**What you should do**:
Repeat exactly, please, the opening lines of the data below, through and including the line where "v.scalar_tensor_tensor(y[:, :SEQ], ext[:, r:r" sits.

**Source material**:

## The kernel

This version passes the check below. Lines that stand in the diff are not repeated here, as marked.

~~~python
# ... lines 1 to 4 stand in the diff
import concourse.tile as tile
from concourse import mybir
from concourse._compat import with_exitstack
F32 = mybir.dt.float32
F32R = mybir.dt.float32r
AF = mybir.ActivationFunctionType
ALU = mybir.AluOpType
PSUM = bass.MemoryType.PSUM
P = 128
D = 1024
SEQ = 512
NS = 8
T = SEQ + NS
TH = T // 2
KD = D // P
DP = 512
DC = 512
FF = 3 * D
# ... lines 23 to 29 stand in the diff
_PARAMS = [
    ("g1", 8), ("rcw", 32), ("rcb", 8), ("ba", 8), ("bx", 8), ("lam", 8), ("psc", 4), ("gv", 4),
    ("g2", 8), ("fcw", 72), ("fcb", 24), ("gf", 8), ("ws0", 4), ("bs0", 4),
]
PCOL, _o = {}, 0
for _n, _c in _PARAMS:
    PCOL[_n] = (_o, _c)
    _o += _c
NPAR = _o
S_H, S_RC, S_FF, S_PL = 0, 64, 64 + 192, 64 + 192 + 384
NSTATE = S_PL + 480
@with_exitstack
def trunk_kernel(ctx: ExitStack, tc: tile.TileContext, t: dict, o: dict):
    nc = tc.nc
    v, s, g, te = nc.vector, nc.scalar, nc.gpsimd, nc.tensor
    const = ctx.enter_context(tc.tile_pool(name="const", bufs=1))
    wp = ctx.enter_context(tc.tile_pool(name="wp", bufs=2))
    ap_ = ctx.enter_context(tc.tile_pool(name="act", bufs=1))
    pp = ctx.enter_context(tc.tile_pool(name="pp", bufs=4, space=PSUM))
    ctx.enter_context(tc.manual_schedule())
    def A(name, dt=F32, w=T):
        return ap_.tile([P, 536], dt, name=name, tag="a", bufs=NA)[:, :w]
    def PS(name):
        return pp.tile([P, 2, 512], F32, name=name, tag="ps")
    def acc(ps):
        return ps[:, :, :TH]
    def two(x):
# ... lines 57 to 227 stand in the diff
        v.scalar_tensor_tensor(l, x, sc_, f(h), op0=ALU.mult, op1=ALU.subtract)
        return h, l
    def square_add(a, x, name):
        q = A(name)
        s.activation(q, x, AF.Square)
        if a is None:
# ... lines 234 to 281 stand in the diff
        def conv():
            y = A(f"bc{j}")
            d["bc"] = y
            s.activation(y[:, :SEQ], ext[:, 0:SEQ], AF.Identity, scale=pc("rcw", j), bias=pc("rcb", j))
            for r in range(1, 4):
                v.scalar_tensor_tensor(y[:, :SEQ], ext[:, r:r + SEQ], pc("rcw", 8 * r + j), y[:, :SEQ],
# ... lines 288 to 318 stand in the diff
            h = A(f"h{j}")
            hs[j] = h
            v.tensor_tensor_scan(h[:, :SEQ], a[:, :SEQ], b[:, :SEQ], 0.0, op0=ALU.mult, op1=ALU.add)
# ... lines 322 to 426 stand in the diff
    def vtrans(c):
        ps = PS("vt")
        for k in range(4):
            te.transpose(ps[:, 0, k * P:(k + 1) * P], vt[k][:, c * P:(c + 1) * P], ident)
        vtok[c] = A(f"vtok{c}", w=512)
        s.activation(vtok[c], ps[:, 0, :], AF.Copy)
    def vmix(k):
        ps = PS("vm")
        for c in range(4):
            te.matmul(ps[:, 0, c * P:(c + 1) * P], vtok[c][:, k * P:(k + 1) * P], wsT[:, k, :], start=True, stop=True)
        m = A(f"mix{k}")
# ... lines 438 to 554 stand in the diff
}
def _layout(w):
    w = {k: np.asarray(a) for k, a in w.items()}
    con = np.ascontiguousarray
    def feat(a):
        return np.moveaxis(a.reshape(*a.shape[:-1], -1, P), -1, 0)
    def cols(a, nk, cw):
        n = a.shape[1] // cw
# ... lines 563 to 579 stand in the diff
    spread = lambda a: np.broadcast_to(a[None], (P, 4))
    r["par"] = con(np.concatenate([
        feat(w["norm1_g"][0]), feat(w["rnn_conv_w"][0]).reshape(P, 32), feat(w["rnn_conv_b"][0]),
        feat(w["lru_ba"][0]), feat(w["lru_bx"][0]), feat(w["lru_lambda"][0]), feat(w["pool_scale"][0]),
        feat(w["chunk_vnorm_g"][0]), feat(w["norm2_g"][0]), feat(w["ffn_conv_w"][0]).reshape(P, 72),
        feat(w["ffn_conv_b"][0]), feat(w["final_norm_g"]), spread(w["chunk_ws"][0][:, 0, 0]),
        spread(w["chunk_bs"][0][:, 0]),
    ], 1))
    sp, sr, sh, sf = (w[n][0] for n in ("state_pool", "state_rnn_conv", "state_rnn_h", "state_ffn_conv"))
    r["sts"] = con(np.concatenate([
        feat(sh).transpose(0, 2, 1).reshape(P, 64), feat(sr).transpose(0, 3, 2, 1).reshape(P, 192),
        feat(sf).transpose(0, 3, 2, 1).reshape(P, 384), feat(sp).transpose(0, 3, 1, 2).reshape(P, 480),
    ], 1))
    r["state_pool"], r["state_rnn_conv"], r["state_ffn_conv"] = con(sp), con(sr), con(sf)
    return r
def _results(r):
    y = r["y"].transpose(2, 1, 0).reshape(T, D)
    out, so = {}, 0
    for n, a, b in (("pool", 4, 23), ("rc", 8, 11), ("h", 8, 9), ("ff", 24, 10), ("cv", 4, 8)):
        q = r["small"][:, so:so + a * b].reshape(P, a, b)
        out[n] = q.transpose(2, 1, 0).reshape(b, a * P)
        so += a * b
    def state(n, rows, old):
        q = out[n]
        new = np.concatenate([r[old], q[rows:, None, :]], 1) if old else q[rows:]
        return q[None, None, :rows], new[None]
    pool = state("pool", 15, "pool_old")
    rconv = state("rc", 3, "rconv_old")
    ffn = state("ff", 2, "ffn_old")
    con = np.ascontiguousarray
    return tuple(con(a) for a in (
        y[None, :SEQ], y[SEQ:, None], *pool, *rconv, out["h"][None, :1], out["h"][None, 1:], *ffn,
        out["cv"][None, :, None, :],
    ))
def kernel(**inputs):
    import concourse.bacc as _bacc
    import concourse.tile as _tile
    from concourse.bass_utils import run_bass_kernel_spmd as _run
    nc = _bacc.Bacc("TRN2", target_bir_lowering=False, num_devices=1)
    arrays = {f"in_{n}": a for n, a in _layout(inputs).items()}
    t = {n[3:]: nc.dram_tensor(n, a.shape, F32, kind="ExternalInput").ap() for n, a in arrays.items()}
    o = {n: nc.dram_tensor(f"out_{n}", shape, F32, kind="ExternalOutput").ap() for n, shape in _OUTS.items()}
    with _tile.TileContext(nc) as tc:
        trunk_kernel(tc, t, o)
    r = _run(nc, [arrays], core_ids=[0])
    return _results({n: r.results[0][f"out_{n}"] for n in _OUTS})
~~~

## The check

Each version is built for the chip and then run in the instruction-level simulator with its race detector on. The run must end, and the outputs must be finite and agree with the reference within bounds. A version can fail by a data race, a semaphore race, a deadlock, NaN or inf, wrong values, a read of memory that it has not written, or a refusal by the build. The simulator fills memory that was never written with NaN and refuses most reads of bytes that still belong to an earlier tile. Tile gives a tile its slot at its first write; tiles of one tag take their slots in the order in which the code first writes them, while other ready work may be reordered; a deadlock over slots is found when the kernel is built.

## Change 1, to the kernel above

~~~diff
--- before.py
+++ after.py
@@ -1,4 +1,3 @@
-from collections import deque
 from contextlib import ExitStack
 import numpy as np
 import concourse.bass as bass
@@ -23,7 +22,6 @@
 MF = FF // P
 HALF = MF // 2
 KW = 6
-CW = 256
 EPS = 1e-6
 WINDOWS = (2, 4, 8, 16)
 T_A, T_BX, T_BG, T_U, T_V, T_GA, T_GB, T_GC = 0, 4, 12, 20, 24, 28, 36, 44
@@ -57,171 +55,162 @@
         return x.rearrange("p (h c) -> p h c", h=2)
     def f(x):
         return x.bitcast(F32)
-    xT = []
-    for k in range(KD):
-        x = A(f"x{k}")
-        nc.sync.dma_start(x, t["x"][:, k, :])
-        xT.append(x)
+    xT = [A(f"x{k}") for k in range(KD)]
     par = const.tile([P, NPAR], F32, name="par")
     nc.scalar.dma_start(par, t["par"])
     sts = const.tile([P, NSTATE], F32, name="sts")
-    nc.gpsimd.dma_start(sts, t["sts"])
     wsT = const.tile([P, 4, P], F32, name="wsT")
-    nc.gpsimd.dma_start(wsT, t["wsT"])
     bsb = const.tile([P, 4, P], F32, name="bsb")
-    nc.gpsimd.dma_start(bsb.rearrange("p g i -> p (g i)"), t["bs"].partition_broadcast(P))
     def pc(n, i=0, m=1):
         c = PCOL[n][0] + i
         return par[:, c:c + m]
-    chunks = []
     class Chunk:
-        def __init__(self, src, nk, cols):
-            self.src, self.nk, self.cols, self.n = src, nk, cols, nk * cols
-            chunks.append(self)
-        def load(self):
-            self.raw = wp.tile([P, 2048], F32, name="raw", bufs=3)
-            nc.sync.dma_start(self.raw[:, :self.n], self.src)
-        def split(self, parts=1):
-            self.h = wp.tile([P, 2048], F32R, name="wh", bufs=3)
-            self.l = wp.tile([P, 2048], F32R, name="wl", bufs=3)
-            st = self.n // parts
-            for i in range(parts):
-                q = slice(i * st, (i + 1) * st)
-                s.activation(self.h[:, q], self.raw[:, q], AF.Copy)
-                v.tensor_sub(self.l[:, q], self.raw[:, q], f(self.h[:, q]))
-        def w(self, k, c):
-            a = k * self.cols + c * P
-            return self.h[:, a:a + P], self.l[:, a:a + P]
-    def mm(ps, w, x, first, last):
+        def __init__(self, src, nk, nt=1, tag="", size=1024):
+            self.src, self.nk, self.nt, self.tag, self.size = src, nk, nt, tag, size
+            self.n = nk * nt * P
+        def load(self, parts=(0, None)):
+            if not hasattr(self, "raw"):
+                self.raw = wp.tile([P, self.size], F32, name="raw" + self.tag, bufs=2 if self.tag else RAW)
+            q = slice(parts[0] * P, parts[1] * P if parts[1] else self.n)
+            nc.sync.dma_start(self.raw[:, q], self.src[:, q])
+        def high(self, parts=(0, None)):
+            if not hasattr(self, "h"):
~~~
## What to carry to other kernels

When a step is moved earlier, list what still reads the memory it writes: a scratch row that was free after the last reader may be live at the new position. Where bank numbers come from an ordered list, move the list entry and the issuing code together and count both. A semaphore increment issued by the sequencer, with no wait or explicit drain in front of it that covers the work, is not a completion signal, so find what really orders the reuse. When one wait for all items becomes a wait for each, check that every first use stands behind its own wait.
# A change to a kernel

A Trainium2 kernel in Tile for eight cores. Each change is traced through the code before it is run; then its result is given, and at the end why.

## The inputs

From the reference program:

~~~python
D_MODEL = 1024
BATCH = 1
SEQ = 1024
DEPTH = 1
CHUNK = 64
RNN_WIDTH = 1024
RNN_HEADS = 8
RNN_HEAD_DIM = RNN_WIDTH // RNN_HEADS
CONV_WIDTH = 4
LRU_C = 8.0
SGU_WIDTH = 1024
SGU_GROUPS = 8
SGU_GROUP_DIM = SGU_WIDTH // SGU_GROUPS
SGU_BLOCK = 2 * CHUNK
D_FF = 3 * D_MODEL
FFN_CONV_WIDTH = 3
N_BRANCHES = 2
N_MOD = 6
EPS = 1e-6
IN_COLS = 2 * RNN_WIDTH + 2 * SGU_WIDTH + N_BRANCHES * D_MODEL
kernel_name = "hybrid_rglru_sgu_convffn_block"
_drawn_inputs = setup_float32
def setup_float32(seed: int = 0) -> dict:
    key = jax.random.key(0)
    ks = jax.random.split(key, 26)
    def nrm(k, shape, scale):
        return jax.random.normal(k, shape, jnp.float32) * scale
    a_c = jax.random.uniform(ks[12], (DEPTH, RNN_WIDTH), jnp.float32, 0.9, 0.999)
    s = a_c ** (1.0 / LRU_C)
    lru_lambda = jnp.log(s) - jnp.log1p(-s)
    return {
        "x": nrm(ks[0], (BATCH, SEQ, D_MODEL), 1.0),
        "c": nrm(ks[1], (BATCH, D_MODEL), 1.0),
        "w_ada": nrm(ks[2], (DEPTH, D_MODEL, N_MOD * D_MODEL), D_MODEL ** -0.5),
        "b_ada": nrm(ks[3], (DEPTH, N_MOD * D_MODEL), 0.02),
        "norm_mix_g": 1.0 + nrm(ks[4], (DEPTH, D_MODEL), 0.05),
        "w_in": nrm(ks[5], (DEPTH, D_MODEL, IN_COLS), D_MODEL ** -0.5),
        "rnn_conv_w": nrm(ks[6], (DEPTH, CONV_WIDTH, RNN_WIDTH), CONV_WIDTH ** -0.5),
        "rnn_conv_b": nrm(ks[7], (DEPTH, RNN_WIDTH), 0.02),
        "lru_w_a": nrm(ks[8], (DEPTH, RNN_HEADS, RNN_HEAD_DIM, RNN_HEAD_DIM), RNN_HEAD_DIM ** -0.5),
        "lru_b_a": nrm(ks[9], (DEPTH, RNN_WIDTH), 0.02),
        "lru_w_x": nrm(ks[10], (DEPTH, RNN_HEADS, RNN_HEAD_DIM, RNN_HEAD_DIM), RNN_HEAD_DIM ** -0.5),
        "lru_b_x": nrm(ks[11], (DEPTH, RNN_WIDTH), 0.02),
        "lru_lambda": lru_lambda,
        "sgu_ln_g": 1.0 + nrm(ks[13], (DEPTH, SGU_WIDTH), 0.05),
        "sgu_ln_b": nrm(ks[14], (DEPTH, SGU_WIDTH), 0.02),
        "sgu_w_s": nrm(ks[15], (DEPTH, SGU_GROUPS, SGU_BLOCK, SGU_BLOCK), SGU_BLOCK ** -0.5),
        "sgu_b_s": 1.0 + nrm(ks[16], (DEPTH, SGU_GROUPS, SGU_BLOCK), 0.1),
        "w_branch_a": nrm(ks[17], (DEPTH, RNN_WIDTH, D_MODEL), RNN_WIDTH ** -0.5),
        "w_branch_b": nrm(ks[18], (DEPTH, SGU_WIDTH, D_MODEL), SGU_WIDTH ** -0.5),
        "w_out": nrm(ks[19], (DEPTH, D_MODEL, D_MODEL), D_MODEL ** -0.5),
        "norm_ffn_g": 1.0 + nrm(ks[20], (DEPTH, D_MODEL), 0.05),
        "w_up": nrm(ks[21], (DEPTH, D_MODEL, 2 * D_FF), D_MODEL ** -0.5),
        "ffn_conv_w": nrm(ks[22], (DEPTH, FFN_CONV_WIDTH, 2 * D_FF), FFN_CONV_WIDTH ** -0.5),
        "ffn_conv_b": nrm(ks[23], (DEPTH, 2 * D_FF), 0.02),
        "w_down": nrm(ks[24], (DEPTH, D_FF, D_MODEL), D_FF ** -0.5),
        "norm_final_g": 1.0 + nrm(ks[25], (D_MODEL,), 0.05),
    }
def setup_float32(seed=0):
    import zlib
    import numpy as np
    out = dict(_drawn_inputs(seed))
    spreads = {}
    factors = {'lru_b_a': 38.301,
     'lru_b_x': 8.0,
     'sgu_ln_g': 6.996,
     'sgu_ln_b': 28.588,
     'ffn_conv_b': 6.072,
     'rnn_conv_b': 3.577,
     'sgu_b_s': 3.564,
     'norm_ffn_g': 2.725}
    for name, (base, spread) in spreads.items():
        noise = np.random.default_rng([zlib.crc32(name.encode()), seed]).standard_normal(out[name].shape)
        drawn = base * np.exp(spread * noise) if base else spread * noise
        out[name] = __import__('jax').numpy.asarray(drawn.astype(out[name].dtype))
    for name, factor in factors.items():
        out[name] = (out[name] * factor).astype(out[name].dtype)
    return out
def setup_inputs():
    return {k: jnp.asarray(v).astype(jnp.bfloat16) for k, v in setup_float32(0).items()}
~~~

**The completed task**:
## The kernel

This version passes the check below. Lines that stand in the diff are not repeated here, as marked.

~~~python
# ... lines 1 to 4 stand in the diff
import concourse.tile as tile
from concourse import mybir
from concourse._compat import with_exitstack
F32 = mybir.dt.float32
F32R = mybir.dt.float32r
AF = mybir.ActivationFunctionType
ALU = mybir.AluOpType
PSUM = bass.MemoryType.PSUM
P = 128
D = 1024
SEQ = 512
NS = 8
T = SEQ + NS
TH = T // 2
KD = D // P
DP = 512
DC = 512
FF = 3 * D
# ... lines 23 to 29 stand in the diff
_PARAMS = [
    ("g1", 8), ("rcw", 32), ("rcb", 8), ("ba", 8), ("bx", 8), ("lam", 8), ("psc", 4), ("gv", 4),
    ("g2", 8), ("fcw", 72), ("fcb", 24), ("gf", 8), ("ws0", 4), ("bs0", 4),
]
PCOL, _o = {}, 0
for _n, _c in _PARAMS:
    PCOL[_n] = (_o, _c)
    _o += _c
NPAR = _o
S_H, S_RC, S_FF, S_PL = 0, 64, 64 + 192, 64 + 192 + 384
NSTATE = S_PL + 480
@with_exitstack
def trunk_kernel(ctx: ExitStack, tc: tile.TileContext, t: dict, o: dict):
    nc = tc.nc
    v, s, g, te = nc.vector, nc.scalar, nc.gpsimd, nc.tensor
    const = ctx.enter_context(tc.tile_pool(name="const", bufs=1))
    wp = ctx.enter_context(tc.tile_pool(name="wp", bufs=2))
    ap_ = ctx.enter_context(tc.tile_pool(name="act", bufs=1))
    pp = ctx.enter_context(tc.tile_pool(name="pp", bufs=4, space=PSUM))
    ctx.enter_context(tc.manual_schedule())
    def A(name, dt=F32, w=T):
        return ap_.tile([P, 536], dt, name=name, tag="a", bufs=NA)[:, :w]
    def PS(name):
        return pp.tile([P, 2, 512], F32, name=name, tag="ps")
    def acc(ps):
        return ps[:, :, :TH]
    def two(x):
# ... lines 57 to 227 stand in the diff
        v.scalar_tensor_tensor(l, x, sc_, f(h), op0=ALU.mult, op1=ALU.subtract)
        return h, l
    def square_add(a, x, name):
        q = A(name)
        s.activation(q, x, AF.Square)
        if a is None:
# ... lines 234 to 281 stand in the diff
        def conv():
            y = A(f"bc{j}")
            d["bc"] = y
            s.activation(y[:, :SEQ], ext[:, 0:SEQ], AF.Identity, scale=pc("rcw", j), bias=pc("rcb", j))
            for r in range(1, 4):
                v.scalar_tensor_tensor(y[:, :SEQ], ext[:, r:r + SEQ], pc("rcw", 8 * r + j), y[:, :SEQ],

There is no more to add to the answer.